____ RECORD EXCERPTS
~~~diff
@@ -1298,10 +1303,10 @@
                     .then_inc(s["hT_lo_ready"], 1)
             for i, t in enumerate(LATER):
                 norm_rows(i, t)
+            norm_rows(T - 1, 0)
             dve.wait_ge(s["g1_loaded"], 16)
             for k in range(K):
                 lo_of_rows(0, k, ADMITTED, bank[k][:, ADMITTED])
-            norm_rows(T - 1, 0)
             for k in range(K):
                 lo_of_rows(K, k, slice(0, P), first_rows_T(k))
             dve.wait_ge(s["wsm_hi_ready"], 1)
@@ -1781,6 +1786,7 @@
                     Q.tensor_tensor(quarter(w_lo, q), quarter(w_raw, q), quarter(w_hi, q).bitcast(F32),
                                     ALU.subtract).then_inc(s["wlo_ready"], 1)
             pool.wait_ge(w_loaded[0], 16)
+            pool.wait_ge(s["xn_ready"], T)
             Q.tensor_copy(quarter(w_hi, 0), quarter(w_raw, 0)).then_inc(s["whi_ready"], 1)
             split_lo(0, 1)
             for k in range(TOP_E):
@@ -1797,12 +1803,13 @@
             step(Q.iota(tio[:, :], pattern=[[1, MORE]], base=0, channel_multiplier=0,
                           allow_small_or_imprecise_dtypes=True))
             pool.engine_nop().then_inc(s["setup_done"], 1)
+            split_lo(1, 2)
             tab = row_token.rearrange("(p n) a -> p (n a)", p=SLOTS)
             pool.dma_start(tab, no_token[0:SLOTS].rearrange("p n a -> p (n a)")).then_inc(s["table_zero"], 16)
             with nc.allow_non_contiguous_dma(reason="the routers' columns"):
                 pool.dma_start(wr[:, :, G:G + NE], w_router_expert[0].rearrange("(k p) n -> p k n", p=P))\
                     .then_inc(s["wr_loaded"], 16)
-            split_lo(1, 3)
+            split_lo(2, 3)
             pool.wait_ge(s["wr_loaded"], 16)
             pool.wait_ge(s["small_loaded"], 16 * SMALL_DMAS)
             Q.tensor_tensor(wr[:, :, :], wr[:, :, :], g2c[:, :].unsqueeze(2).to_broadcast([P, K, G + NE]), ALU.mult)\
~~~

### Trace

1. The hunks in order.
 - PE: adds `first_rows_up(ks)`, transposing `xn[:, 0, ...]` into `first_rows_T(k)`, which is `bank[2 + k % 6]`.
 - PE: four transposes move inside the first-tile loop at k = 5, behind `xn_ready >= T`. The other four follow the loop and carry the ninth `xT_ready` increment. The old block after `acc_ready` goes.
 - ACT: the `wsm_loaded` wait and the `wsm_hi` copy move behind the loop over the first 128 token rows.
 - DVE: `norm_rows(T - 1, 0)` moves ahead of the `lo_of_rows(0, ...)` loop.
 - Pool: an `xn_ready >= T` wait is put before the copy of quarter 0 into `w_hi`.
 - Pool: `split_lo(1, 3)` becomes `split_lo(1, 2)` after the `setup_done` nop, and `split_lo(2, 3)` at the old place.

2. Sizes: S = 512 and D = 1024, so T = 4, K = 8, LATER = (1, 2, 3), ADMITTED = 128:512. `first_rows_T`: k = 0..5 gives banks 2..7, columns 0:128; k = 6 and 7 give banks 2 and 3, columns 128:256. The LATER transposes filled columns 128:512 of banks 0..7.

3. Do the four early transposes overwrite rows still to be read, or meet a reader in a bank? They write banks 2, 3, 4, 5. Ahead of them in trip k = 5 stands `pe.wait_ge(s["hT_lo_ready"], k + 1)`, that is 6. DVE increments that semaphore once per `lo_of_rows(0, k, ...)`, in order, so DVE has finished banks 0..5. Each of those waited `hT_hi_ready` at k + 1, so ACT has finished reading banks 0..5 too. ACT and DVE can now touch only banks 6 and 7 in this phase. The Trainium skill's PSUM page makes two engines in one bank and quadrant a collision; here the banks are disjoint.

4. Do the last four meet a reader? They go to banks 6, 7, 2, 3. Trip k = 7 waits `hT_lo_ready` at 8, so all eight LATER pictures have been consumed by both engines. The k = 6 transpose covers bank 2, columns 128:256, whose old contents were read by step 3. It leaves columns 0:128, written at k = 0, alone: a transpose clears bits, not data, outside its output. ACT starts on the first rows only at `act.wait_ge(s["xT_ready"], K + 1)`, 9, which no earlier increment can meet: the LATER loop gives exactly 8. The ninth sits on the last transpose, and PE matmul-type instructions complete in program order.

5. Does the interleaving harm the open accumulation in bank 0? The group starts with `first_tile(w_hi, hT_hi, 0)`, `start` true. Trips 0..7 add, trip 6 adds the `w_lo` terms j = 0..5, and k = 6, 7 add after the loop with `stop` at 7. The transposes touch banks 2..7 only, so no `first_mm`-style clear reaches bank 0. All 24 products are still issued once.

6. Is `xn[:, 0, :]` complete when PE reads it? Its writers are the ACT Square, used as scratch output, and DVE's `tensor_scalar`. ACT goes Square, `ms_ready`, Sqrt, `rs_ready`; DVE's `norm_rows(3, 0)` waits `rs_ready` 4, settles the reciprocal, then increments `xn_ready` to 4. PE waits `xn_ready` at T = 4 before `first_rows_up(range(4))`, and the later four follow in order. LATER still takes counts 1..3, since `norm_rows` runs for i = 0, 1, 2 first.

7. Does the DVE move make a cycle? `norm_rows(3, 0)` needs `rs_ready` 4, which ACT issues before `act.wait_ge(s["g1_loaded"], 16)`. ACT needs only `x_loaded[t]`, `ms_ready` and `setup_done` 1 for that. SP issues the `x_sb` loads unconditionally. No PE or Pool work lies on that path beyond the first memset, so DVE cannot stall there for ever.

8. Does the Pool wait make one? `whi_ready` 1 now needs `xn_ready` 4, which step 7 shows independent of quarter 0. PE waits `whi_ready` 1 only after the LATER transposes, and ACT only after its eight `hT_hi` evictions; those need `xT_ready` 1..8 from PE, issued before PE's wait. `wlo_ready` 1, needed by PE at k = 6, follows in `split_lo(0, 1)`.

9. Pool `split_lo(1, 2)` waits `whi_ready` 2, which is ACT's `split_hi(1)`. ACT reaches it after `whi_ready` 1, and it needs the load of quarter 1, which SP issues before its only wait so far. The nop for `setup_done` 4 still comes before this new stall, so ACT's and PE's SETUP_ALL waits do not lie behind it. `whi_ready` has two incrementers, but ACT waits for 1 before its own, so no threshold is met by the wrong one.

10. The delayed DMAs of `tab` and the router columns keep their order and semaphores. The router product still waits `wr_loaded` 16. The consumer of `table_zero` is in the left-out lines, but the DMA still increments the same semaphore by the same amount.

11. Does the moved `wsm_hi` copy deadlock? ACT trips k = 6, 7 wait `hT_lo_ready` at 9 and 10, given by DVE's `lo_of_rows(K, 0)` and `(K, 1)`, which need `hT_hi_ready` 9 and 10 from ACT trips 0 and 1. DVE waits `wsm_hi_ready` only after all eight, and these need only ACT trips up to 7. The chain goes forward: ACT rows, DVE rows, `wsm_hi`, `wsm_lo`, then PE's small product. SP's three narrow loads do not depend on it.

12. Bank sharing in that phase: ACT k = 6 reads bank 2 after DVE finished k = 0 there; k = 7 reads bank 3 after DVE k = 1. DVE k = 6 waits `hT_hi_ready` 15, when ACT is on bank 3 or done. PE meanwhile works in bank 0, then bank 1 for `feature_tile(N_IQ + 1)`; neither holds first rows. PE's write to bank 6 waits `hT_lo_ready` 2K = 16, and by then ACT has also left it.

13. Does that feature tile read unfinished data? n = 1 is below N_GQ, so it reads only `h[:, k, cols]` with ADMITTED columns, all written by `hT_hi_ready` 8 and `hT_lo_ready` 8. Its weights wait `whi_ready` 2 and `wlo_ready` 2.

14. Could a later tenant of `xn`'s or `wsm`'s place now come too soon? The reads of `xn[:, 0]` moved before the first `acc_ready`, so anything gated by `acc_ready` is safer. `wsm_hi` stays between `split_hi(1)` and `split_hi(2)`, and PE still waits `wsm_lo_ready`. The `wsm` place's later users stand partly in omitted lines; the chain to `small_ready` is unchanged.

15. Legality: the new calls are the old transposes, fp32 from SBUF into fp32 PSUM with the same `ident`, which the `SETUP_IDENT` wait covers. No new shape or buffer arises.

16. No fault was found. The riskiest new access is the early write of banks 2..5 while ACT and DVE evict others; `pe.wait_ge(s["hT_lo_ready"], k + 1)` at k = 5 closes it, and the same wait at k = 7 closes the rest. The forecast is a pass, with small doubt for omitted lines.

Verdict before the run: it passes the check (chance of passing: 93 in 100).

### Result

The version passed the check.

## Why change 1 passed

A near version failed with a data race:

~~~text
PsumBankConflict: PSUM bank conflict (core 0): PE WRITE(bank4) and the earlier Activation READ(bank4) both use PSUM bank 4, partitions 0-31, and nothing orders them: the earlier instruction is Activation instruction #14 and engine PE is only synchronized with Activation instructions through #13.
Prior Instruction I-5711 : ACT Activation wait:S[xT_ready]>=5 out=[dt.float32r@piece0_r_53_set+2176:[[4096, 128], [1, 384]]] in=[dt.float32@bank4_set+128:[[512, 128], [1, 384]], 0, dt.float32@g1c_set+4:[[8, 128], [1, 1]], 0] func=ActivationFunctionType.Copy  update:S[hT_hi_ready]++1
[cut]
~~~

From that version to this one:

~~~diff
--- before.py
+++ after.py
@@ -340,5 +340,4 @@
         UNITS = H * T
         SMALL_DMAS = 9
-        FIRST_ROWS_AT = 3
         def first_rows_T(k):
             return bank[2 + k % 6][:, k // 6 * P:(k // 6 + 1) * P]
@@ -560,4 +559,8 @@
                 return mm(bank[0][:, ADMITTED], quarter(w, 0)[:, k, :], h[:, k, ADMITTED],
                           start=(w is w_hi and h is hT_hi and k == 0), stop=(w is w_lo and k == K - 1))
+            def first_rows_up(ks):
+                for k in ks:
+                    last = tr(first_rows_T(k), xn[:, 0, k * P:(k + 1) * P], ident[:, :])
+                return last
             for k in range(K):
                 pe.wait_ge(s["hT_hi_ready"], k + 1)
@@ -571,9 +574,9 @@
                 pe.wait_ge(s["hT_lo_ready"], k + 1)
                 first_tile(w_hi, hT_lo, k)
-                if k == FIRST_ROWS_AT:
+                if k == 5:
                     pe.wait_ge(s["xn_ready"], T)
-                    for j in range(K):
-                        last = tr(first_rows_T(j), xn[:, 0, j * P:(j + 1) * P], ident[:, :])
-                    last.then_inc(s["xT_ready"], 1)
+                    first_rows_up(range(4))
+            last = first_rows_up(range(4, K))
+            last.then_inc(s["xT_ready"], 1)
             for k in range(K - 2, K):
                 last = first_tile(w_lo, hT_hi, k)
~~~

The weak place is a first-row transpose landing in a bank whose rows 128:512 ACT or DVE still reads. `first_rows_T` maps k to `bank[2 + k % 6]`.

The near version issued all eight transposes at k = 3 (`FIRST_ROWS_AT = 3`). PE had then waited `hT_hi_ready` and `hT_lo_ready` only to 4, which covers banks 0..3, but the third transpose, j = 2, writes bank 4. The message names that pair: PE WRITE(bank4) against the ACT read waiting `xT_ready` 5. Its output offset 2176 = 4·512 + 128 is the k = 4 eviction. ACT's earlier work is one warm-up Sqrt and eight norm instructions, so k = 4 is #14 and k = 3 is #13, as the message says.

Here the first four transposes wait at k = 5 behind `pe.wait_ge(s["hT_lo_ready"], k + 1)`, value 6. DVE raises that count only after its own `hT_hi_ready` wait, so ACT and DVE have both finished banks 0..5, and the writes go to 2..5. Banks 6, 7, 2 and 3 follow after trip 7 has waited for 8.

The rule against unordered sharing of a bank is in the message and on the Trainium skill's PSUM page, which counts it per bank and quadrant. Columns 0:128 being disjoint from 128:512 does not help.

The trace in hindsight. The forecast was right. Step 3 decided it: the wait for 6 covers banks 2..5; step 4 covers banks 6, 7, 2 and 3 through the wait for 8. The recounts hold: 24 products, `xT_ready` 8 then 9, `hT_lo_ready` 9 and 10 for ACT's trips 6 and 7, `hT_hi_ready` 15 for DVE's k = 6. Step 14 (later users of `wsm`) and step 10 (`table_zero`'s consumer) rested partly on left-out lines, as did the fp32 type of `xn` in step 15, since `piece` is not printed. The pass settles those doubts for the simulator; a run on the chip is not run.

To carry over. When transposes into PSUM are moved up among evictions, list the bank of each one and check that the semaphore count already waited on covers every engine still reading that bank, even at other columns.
________
→ **TASK GOAL**: Beginning with the line that has "4. Do the last" and ending with the line that has "1, 2 first.", set down the lines above exactly and include no others.

→ **EXERCISE SOLUTION**:
4. Do the last four meet a reader? They go to banks 6, 7, 2, 3. Trip k = 7 waits `hT_lo_ready` at 8, so all eight LATER pictures have been consumed by both engines. The k = 6 transpose covers bank 2, columns 128:256, whose old contents were read by step 3. It leaves columns 0:128, written at k = 0, alone: a transpose clears bits, not data, outside its output. ACT starts on the first rows only at `act.wait_ge(s["xT_ready"], K + 1)`, 9, which no earlier increment can meet: the LATER loop gives exactly 8. The ninth sits on the last transpose, and PE matmul-type instructions complete in program order.

5. Does the interleaving harm the open accumulation in bank 0? The group starts with `first_tile(w_hi, hT_hi, 0)`, `start` true. Trips 0..7 add, trip 6 adds the `w_lo` terms j = 0..5, and k = 6, 7 add after the loop with `stop` at 7. The transposes touch banks 2..7 only, so no `first_mm`-style clear reaches bank 0. All 24 products are still issued once.

6. Is `xn[:, 0, :]` complete when PE reads it? Its writers are the ACT Square, used as scratch output, and DVE's `tensor_scalar`. ACT goes Square, `ms_ready`, Sqrt, `rs_ready`; DVE's `norm_rows(3, 0)` waits `rs_ready` 4, settles the reciprocal, then increments `xn_ready` to 4. PE waits `xn_ready` at T = 4 before `first_rows_up(range(4))`, and the later four follow in order. LATER still takes counts 1..3, since `norm_rows` runs for i = 0, 1, 2 first.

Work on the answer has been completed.